What you have to do -
Look for the string "increments" in the listing below and copy every line in which it appears.

Data for processing -
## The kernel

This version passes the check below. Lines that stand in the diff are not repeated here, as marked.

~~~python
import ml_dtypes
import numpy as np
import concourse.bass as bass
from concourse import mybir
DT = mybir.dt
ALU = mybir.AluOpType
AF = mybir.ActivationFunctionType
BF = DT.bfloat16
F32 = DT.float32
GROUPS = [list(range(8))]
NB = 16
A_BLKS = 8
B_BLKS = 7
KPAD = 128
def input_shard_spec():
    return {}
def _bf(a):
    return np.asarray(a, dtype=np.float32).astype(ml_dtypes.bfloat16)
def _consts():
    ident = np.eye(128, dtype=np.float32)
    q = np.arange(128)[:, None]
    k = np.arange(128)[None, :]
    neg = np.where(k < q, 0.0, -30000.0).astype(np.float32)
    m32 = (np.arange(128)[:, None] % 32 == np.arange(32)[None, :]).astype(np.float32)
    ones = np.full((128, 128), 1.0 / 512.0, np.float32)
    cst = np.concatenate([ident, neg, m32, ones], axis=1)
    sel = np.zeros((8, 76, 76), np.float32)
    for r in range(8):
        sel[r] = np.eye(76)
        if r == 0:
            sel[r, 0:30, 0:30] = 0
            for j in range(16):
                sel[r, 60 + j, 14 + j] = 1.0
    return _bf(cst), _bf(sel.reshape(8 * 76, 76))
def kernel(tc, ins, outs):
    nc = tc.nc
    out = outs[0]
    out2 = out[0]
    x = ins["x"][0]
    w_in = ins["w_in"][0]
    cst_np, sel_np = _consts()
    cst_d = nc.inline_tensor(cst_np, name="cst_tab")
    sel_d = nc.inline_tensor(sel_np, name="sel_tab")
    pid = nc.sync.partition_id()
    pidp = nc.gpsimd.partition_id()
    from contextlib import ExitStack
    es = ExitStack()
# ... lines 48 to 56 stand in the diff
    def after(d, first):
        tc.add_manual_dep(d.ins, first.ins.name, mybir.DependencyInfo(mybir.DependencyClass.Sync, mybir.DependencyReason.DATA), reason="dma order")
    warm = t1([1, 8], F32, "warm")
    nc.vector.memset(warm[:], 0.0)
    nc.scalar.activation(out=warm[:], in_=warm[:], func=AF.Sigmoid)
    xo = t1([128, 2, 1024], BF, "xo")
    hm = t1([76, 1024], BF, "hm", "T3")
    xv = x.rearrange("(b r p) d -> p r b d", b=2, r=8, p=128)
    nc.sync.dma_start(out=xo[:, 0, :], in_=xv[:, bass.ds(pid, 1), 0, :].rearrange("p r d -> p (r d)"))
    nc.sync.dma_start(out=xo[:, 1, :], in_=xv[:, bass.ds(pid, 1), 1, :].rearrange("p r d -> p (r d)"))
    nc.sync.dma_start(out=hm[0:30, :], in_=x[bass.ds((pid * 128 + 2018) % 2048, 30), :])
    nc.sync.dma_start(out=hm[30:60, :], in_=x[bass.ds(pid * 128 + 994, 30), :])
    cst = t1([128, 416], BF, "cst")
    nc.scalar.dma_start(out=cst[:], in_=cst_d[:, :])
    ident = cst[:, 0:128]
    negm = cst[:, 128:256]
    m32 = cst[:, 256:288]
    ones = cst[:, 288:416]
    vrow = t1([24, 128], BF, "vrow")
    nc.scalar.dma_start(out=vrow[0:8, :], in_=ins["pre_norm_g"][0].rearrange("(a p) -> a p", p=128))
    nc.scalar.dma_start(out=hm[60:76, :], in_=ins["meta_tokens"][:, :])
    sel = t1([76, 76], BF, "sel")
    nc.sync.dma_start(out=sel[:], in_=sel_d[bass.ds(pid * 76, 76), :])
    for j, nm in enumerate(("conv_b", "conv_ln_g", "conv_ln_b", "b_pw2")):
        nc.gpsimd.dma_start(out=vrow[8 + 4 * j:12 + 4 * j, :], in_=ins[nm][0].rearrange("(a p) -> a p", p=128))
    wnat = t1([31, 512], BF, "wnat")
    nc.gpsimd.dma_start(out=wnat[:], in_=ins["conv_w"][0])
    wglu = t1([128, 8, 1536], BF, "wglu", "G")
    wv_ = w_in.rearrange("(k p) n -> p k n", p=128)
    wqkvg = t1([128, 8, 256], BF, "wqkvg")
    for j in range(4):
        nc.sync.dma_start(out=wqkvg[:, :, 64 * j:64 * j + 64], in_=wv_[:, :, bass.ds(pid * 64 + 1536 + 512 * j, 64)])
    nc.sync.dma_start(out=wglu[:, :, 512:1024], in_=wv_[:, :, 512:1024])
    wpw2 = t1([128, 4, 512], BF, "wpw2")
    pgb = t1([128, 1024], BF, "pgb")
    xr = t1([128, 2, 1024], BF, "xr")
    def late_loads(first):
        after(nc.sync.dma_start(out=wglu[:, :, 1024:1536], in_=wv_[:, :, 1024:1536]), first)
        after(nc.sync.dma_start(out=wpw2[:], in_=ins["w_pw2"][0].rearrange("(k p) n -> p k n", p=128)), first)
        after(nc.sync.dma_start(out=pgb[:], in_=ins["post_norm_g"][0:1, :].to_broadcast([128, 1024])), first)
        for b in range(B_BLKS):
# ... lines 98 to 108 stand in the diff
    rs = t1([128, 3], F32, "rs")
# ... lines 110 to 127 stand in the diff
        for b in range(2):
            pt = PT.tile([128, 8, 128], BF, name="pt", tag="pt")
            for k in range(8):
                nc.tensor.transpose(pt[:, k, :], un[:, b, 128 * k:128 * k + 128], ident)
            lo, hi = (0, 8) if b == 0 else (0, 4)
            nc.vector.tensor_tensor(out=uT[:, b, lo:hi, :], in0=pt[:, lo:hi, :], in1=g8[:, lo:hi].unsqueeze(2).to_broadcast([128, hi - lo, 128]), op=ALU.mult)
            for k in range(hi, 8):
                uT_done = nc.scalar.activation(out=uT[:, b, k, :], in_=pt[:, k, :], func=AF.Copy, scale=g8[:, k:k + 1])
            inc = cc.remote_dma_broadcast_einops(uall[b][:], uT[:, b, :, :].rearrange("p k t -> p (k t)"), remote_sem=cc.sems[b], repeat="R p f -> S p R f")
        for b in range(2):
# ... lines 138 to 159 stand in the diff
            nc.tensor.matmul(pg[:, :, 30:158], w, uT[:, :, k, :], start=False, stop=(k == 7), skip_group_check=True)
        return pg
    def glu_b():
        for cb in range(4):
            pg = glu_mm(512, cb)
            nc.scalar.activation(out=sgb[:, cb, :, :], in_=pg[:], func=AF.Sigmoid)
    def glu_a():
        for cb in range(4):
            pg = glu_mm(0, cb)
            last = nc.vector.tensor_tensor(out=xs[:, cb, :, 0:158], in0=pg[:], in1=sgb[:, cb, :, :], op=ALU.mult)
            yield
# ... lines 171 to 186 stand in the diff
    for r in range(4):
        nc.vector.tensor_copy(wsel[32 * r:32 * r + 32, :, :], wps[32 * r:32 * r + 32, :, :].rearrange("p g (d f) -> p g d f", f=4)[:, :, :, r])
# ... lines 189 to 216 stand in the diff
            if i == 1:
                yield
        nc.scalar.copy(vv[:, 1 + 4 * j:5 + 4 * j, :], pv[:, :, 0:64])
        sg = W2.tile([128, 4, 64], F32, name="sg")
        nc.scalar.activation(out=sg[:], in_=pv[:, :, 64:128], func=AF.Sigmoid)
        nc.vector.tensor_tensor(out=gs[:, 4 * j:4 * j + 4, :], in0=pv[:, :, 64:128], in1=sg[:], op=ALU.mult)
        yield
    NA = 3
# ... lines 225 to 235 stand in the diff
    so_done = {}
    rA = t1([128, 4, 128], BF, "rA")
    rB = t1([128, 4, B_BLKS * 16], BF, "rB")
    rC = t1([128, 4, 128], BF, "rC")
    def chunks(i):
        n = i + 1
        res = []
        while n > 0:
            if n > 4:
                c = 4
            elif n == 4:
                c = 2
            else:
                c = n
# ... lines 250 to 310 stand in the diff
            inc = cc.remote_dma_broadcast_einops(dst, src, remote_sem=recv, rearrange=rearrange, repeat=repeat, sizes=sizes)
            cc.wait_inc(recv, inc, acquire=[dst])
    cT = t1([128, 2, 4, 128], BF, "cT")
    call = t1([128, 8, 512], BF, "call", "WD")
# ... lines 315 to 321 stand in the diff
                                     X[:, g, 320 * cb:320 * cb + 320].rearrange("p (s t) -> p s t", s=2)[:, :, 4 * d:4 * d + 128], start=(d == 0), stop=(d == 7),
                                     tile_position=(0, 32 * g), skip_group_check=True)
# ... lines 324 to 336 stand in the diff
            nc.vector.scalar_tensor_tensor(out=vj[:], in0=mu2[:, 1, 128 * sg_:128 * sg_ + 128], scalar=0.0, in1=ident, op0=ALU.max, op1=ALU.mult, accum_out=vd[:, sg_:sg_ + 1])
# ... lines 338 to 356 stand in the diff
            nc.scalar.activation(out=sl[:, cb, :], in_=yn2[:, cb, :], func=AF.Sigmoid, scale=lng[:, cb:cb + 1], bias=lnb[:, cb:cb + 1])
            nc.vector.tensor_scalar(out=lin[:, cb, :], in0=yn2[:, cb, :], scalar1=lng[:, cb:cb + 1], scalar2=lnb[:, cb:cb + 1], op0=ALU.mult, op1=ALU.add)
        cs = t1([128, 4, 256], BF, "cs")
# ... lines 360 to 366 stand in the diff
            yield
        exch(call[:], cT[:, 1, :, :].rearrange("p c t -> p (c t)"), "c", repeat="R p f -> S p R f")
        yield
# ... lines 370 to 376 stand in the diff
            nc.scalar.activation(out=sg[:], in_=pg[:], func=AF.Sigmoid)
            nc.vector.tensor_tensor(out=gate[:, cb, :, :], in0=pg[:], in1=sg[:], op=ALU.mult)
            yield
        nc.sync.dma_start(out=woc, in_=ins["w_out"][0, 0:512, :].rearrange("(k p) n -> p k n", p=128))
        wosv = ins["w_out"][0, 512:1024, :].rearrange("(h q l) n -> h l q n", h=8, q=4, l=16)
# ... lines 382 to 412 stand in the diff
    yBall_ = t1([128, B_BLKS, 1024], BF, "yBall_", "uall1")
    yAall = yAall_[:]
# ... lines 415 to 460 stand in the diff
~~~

* * *

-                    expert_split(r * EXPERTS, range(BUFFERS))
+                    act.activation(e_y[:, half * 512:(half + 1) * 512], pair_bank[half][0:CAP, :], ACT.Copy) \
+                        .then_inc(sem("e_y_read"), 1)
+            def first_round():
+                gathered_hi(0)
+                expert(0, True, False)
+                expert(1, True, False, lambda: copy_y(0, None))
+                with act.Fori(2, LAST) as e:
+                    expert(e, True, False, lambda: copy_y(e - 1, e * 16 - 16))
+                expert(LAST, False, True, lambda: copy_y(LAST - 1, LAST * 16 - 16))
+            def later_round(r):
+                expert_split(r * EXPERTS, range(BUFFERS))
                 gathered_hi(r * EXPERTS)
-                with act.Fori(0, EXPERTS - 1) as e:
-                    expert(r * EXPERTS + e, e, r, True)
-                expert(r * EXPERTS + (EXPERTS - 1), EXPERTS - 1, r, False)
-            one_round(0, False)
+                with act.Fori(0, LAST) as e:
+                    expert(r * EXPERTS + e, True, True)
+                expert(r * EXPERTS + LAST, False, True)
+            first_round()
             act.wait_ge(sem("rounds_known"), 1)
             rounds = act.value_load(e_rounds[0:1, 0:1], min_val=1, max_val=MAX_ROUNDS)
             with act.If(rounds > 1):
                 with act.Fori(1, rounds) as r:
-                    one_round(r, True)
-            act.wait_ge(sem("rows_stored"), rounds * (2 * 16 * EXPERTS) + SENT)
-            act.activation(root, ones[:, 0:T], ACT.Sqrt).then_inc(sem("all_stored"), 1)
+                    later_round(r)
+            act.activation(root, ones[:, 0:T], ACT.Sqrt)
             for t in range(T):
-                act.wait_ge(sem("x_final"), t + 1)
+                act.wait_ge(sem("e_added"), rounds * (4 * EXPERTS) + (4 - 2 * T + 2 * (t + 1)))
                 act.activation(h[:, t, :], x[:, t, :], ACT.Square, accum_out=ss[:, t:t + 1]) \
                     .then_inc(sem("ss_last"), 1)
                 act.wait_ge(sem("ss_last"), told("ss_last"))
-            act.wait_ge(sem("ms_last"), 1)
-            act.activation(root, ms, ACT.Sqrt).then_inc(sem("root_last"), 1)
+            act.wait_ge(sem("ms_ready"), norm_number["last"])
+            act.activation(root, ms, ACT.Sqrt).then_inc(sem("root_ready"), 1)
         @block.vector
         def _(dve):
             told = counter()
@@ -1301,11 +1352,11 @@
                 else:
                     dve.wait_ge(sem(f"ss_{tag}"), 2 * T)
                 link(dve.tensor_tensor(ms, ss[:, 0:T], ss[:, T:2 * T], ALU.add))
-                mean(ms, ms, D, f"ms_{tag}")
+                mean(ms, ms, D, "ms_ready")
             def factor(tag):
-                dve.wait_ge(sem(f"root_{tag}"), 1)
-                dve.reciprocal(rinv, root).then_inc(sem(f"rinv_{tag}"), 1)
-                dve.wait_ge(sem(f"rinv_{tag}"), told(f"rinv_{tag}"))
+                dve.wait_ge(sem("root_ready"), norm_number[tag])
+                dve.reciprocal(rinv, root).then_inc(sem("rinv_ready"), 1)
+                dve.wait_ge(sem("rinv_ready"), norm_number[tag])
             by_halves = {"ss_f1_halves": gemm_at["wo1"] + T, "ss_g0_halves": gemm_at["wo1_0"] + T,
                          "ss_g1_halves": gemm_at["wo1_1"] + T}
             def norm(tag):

---

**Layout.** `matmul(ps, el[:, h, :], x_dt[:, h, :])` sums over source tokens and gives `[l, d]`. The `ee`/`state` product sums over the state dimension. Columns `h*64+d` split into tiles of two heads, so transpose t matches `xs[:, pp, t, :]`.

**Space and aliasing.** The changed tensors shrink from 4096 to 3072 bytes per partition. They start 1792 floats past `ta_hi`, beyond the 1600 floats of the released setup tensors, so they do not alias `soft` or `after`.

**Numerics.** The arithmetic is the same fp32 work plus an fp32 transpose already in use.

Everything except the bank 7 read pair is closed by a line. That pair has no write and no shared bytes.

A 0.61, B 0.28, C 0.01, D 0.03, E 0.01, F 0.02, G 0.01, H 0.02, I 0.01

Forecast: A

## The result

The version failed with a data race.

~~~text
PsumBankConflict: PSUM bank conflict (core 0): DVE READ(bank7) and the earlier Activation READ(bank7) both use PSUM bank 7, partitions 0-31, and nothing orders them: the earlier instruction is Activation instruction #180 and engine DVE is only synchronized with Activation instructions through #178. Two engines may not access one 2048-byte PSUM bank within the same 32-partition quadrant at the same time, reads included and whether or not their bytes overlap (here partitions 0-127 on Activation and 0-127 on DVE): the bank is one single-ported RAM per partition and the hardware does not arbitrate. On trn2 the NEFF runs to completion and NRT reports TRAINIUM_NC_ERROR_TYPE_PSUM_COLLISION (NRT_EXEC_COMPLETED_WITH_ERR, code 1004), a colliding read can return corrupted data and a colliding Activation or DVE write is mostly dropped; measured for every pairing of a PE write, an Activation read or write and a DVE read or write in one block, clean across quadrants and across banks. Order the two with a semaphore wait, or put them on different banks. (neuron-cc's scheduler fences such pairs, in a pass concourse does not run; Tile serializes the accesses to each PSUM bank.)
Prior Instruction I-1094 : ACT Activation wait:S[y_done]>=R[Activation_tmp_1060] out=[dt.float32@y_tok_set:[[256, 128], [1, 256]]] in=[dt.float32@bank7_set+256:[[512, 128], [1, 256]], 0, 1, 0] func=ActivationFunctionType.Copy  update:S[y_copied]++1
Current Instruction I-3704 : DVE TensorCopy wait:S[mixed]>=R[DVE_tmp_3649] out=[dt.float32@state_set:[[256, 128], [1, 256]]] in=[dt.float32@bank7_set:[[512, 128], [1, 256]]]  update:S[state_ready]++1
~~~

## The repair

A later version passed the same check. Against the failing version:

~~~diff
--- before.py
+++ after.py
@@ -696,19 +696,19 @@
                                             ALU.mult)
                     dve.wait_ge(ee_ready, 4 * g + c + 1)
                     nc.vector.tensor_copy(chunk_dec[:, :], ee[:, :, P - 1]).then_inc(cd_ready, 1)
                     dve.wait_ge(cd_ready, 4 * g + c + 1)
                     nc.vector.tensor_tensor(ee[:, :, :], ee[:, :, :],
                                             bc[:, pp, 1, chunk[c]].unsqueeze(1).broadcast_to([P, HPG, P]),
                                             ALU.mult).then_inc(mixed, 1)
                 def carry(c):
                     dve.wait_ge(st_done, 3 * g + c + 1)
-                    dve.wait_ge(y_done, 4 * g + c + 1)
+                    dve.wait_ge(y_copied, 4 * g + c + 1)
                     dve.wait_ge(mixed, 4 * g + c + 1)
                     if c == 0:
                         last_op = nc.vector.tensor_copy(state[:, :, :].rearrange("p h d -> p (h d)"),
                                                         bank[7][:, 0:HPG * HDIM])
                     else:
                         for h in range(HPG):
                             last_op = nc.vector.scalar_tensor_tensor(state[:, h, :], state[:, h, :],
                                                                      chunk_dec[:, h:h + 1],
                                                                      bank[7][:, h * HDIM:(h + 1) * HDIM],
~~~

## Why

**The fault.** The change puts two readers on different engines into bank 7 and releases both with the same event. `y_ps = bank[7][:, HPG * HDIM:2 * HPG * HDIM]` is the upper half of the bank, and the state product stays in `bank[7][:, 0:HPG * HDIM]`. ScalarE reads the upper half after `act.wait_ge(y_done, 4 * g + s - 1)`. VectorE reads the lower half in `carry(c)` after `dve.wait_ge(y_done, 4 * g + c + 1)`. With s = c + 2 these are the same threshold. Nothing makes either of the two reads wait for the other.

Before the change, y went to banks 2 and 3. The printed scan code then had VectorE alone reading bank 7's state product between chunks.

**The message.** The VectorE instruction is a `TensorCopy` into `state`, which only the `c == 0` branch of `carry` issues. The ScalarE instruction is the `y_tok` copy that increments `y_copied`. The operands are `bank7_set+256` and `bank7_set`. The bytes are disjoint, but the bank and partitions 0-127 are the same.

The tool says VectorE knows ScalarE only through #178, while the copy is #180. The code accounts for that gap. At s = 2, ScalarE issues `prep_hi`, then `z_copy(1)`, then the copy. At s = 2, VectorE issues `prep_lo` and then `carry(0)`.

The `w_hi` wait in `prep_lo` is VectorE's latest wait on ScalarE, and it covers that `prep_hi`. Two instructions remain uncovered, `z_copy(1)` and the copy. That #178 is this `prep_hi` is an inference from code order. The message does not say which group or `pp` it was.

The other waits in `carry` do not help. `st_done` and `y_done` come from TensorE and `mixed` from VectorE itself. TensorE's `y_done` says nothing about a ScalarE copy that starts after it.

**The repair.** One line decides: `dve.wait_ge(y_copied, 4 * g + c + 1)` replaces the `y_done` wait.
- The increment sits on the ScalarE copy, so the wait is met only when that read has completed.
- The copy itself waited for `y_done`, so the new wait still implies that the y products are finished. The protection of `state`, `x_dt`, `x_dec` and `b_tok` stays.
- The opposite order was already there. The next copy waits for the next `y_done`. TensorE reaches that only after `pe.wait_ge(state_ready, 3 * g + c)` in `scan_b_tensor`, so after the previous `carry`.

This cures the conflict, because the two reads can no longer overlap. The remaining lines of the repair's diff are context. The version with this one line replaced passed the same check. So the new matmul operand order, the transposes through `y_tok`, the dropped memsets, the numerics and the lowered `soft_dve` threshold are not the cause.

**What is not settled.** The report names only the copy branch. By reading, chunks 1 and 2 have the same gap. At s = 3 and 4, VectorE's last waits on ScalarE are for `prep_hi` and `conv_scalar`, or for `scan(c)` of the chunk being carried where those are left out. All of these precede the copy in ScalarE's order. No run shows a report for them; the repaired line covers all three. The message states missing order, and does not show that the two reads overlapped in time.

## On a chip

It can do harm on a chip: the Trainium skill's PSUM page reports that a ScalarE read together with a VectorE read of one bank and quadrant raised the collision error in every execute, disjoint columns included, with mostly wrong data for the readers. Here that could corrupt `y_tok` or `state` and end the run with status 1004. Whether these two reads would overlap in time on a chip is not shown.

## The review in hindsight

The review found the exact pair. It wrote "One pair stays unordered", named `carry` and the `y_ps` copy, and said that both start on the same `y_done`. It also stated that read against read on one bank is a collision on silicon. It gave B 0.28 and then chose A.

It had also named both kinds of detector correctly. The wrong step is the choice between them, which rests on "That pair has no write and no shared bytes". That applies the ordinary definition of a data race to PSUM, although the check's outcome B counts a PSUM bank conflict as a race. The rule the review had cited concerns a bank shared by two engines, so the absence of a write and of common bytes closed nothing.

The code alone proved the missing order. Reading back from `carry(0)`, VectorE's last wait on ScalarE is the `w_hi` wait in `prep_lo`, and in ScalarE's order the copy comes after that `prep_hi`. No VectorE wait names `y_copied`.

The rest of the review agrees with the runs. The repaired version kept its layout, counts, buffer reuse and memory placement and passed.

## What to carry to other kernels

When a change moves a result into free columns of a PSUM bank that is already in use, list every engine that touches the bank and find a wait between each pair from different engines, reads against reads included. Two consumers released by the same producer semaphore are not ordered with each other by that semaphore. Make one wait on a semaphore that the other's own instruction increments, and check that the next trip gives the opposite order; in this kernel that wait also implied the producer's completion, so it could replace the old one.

Reply -
**The message.** The VectorE instruction is a `TensorCopy` into `state`, which only the `c == 0` branch of `carry` issues. The ScalarE instruction is the `y_tok` copy that increments `y_copied`. The operands are `bank7_set+256` and `bank7_set`. The bytes are disjoint, but the bank and partitions 0-127 are the same.
When a change moves a result into free columns of a PSUM bank that is already in use, list every engine that touches the bank and find a wait between each pair from different engines, reads against reads included. Two consumers released by the same producer semaphore are not ordered with each other by that semaphore. Make one wait on a semaphore that the other's own instruction increments, and check that the next trip gives the opposite order; in this kernel that wait also implied the producer's completion, so it could replace the old one.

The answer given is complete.